» ASSIGNMENT
Below are entries to examine: work out how many lines contain the word "gave", and give only that number.

Stored items:
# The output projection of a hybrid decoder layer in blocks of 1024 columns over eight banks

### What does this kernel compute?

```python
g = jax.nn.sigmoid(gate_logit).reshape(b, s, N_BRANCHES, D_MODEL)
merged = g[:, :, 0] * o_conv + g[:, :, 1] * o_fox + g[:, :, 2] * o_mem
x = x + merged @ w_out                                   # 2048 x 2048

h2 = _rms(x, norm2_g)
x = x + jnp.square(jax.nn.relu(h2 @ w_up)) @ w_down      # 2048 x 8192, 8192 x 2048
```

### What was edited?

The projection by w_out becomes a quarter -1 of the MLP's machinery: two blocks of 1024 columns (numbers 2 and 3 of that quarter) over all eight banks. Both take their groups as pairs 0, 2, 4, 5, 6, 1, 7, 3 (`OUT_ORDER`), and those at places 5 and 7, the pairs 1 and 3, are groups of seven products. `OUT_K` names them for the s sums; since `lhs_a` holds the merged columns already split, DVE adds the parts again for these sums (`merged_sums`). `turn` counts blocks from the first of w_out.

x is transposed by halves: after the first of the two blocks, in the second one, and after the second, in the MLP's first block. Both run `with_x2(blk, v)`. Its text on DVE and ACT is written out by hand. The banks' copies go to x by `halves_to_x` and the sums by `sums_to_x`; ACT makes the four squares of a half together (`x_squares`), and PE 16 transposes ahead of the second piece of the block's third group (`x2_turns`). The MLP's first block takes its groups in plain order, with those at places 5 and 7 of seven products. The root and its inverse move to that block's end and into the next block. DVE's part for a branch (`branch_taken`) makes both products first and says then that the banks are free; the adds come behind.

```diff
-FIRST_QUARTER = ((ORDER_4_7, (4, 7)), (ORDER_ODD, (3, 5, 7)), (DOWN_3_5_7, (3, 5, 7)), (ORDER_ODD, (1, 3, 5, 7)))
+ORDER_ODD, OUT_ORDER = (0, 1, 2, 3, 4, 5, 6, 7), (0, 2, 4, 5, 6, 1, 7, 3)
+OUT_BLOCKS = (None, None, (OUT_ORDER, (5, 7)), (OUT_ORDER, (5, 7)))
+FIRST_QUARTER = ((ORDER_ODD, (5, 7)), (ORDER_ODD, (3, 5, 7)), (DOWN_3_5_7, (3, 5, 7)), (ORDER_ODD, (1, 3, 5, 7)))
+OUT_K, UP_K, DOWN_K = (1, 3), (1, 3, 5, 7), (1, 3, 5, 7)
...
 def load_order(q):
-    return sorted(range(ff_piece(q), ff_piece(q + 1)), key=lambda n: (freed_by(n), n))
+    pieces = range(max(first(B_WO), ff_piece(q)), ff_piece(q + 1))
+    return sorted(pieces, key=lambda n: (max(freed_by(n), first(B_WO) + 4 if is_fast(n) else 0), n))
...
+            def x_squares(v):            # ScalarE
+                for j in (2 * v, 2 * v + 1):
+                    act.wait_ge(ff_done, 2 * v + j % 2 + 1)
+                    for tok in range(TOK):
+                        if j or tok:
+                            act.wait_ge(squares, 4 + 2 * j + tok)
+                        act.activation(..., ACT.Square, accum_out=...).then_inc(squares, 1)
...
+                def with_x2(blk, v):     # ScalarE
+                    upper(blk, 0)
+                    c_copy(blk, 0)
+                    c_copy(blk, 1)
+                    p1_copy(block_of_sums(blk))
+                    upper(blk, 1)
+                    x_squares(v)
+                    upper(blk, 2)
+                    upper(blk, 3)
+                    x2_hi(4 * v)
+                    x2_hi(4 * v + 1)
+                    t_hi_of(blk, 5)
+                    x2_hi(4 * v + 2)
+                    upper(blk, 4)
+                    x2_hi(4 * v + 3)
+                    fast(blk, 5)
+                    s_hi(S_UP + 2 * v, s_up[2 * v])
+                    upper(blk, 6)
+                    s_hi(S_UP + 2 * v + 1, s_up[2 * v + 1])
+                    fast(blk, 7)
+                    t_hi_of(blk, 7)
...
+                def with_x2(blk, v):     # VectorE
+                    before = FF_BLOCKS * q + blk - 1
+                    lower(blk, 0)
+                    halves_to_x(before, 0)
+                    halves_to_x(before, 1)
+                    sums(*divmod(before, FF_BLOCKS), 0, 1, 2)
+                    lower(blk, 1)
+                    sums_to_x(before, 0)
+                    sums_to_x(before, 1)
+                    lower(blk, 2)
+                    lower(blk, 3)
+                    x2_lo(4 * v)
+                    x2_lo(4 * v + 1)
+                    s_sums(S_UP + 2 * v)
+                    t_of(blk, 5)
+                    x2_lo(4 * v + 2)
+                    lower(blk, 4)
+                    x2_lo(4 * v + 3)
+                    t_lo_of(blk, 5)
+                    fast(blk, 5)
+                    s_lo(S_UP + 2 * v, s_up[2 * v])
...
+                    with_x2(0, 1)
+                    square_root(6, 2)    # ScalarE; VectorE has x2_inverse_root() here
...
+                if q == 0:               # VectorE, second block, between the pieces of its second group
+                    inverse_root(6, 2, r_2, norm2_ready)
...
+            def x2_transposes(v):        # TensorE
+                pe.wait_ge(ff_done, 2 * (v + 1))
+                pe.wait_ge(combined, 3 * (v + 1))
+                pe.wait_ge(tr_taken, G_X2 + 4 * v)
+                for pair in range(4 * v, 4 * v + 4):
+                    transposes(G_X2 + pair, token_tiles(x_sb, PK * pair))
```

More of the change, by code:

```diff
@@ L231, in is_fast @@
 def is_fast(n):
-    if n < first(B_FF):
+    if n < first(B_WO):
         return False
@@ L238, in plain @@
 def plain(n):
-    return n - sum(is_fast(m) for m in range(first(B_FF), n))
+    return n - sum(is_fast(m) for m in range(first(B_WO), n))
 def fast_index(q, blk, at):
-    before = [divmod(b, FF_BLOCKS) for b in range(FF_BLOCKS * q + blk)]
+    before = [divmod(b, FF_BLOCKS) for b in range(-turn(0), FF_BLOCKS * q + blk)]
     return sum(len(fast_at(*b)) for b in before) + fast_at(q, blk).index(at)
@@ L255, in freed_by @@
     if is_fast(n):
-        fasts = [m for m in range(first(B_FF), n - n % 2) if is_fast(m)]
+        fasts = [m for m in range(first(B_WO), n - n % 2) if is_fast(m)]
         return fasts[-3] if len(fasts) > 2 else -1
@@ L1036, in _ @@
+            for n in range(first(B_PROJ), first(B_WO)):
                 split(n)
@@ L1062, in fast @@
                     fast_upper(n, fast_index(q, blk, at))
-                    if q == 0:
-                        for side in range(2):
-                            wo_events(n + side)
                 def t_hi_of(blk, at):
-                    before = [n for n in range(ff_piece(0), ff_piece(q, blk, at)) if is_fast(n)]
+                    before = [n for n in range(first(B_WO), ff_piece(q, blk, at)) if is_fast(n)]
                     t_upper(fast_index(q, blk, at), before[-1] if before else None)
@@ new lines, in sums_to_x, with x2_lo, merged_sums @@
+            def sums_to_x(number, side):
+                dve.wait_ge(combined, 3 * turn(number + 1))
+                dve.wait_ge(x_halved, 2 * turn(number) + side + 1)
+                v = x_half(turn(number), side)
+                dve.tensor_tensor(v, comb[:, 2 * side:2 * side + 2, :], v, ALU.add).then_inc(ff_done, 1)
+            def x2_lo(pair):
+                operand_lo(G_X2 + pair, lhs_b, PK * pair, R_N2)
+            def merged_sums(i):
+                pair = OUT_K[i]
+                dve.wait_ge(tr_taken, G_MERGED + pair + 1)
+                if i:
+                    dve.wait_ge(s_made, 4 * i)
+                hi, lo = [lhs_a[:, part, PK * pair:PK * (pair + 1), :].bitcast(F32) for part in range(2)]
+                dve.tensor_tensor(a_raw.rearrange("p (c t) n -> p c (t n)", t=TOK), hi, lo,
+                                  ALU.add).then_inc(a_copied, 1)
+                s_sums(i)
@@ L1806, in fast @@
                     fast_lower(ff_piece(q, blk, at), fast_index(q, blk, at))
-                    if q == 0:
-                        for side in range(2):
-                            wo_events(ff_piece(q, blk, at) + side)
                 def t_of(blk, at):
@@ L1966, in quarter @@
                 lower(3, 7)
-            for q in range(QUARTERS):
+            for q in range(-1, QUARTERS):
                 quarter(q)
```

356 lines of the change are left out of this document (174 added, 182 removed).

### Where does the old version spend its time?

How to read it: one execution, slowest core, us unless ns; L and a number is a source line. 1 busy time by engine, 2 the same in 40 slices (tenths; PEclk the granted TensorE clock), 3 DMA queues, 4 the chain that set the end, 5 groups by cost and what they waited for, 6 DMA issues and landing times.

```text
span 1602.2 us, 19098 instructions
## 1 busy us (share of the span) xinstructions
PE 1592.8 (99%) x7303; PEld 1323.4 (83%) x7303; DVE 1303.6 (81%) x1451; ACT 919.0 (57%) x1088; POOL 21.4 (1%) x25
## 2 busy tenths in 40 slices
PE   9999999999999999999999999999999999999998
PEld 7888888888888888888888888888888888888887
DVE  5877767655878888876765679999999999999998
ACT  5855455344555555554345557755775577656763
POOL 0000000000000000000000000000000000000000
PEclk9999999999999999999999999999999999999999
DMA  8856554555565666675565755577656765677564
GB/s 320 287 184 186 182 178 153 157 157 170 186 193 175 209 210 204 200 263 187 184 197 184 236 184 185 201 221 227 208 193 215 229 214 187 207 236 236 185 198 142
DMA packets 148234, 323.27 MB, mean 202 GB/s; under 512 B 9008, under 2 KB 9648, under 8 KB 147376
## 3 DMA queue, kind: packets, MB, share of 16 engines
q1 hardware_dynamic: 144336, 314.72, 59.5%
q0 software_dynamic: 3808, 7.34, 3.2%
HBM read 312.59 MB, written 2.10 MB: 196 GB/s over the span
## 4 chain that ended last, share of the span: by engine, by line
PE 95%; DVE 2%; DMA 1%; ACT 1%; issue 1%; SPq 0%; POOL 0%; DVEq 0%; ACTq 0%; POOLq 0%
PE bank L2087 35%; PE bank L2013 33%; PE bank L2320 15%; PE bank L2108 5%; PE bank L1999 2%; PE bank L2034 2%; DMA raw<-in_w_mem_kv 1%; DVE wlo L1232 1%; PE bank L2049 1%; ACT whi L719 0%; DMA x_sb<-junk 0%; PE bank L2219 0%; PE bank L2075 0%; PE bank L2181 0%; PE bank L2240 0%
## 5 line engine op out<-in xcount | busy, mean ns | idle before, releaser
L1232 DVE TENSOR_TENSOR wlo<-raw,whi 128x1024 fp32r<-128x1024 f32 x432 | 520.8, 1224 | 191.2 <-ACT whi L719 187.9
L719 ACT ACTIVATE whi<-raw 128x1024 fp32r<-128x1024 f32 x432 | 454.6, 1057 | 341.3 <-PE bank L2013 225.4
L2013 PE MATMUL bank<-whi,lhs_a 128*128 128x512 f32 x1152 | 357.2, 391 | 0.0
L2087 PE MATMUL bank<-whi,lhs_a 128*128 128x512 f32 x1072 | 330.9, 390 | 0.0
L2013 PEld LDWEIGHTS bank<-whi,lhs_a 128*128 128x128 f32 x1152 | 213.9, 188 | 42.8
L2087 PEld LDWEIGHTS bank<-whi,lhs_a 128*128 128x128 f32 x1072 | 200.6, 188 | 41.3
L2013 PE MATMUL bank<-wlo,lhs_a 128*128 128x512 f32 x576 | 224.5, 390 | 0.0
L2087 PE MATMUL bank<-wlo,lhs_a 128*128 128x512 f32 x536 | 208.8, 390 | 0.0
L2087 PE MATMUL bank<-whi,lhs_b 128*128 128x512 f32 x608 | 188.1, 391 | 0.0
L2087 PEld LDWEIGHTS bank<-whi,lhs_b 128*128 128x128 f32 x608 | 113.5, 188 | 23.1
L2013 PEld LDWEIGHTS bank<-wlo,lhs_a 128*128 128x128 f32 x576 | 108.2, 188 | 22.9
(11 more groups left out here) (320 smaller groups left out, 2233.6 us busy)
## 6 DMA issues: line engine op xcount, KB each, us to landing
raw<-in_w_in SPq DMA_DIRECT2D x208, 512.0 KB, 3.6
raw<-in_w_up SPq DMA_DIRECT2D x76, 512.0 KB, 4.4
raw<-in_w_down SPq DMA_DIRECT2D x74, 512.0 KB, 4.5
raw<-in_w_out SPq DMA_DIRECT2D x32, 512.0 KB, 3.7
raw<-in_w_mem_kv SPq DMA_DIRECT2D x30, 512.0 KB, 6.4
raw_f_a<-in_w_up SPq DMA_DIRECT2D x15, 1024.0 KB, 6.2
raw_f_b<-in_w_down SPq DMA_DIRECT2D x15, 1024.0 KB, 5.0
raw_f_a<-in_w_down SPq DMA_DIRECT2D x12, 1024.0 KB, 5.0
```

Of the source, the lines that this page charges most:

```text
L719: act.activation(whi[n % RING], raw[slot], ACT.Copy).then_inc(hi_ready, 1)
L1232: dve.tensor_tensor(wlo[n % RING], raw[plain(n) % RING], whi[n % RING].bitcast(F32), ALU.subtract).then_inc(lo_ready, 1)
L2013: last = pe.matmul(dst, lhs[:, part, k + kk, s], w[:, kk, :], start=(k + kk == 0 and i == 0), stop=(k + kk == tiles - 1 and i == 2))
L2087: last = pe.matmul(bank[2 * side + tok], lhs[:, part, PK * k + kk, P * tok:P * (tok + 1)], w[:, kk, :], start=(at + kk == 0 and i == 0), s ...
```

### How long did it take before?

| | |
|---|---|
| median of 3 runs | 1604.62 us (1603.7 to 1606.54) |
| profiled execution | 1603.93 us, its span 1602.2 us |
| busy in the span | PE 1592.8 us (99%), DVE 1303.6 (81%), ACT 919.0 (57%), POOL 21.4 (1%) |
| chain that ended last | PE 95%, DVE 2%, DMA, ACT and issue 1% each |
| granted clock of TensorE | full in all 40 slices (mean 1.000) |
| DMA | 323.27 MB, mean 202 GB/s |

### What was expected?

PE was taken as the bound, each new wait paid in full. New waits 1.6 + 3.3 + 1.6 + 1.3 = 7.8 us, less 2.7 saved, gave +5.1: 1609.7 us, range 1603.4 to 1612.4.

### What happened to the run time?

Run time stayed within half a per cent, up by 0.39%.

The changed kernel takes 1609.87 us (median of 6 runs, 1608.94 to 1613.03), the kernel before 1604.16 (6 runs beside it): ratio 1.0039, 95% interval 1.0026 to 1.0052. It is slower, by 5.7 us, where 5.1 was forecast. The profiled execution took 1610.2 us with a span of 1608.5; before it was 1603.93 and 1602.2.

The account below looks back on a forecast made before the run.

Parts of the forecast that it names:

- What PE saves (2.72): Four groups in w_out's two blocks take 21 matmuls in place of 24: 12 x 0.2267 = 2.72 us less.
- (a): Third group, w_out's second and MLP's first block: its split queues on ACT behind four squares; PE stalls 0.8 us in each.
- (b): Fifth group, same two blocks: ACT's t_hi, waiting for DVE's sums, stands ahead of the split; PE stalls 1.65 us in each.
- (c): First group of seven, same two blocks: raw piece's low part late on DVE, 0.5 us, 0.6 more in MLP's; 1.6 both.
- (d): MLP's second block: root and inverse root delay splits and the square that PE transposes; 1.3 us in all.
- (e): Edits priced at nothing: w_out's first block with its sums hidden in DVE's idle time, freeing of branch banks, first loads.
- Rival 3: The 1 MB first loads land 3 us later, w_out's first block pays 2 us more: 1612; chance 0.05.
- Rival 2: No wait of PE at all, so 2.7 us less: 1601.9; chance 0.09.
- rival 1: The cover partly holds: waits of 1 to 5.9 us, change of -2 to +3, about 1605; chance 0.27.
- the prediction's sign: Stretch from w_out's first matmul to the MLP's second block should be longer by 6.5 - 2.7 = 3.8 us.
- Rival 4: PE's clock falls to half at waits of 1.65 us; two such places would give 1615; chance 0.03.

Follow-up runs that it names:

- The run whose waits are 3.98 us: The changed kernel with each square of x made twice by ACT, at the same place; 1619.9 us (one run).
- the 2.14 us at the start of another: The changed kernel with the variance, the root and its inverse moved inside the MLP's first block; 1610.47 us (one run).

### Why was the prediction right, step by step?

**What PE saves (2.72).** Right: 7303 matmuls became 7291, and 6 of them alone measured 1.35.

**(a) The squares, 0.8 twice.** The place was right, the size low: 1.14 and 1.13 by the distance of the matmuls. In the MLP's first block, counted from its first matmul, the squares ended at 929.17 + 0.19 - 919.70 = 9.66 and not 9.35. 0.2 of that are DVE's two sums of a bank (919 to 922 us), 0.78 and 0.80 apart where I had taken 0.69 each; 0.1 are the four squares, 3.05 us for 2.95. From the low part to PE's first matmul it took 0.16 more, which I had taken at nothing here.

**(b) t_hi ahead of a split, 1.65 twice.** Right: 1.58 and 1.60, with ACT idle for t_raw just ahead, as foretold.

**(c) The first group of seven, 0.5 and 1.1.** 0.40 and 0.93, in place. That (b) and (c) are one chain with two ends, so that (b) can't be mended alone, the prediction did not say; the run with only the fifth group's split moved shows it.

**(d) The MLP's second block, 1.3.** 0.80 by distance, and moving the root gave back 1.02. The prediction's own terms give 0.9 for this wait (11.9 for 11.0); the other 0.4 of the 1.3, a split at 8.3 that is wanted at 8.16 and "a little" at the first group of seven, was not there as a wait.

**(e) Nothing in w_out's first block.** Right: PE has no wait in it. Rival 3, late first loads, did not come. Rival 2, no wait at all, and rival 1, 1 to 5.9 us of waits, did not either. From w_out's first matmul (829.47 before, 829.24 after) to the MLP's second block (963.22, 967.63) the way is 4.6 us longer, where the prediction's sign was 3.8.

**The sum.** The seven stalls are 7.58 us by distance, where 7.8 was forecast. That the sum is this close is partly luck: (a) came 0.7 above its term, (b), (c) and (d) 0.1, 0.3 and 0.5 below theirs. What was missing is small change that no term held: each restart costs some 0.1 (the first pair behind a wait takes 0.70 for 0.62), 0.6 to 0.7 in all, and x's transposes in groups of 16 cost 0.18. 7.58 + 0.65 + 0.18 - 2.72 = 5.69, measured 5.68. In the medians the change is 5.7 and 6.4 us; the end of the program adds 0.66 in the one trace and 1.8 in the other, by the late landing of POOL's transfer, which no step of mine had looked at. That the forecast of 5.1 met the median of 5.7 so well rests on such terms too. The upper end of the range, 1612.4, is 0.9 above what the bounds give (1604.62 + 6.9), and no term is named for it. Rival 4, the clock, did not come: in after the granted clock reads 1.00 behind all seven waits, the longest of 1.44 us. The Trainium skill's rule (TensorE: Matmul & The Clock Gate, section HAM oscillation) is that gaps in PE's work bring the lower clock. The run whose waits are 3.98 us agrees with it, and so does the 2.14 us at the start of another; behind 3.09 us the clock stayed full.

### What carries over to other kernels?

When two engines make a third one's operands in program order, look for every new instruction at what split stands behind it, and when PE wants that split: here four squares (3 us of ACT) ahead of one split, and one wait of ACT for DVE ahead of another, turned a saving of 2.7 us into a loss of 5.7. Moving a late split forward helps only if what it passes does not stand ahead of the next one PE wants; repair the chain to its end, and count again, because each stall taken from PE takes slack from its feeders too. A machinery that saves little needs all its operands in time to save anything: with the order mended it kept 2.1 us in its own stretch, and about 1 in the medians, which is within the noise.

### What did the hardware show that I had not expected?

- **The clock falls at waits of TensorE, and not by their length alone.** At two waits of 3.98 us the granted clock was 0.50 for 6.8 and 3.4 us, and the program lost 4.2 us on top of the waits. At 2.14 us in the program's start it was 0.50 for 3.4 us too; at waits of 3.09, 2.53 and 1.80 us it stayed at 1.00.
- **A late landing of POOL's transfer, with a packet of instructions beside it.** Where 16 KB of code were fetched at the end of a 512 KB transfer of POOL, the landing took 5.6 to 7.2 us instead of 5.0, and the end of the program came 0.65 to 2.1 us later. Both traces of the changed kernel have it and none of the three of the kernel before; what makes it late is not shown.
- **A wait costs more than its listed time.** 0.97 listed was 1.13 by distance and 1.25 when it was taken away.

» OUTPUT FOR THIS EXERCISE
2